#### [YOUR TASK]
Your answer must be the exact lines from the one holding "gu_hi_part(e + 1, f" through the final line of the records below, both included, and nothing more.

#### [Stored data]
▬▬▬▬▬▬

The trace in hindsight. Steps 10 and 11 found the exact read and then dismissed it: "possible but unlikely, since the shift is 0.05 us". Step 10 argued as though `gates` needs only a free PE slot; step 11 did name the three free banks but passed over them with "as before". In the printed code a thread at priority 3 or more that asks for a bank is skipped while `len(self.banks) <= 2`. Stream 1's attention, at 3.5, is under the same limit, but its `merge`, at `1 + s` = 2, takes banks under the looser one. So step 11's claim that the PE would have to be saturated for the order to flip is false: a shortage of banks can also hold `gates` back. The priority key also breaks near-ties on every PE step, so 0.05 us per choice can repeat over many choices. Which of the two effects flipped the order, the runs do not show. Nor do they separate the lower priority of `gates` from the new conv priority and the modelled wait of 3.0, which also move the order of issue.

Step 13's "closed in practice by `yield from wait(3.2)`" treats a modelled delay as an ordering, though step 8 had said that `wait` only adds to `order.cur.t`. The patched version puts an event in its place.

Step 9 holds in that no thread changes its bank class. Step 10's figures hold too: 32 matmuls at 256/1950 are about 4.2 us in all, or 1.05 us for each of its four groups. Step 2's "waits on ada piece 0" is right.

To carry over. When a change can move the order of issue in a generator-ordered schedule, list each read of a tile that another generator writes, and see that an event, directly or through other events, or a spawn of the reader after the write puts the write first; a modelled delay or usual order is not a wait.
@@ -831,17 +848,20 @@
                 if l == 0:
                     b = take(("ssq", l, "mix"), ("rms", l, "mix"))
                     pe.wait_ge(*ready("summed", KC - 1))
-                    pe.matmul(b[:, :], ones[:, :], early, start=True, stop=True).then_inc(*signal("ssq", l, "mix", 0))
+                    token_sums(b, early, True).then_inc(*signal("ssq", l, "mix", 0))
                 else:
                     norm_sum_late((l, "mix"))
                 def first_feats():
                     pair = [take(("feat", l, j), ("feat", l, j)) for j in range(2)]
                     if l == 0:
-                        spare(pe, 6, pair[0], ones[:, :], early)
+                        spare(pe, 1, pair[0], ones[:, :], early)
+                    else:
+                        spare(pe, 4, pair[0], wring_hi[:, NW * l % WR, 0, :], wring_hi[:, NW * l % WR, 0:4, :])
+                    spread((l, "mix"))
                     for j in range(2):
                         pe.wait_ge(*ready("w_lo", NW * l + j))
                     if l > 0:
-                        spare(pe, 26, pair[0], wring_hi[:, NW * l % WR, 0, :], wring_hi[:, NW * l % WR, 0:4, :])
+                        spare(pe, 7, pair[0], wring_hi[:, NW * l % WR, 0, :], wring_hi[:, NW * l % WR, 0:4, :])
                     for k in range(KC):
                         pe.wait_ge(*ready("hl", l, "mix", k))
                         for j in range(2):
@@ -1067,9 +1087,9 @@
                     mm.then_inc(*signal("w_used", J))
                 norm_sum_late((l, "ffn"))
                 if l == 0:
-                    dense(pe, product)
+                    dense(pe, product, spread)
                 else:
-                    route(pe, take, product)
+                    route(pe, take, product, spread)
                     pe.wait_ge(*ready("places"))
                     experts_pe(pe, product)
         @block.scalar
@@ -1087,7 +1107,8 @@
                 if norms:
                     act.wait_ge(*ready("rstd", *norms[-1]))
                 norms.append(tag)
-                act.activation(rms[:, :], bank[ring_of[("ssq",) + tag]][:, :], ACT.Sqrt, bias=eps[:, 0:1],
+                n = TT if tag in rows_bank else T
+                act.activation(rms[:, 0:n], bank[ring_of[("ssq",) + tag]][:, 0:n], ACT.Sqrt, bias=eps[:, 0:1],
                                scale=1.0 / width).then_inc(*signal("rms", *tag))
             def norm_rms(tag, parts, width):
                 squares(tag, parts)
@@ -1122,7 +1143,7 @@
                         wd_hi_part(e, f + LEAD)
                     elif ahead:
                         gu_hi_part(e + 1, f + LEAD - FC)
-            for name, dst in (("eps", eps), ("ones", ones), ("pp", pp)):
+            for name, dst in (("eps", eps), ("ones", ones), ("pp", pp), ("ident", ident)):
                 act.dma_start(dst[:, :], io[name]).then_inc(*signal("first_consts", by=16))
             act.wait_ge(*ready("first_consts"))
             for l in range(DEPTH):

▬▬▬▬▬▬

#### [RESPONSE AREA]
                         gu_hi_part(e + 1, f + LEAD - FC)
-            for name, dst in (("eps", eps), ("ones", ones), ("pp", pp)):
+            for name, dst in (("eps", eps), ("ones", ones), ("pp", pp), ("ident", ident)):
                 act.dma_start(dst[:, :], io[name]).then_inc(*signal("first_consts", by=16))
             act.wait_ge(*ready("first_consts"))
             for l in range(DEPTH):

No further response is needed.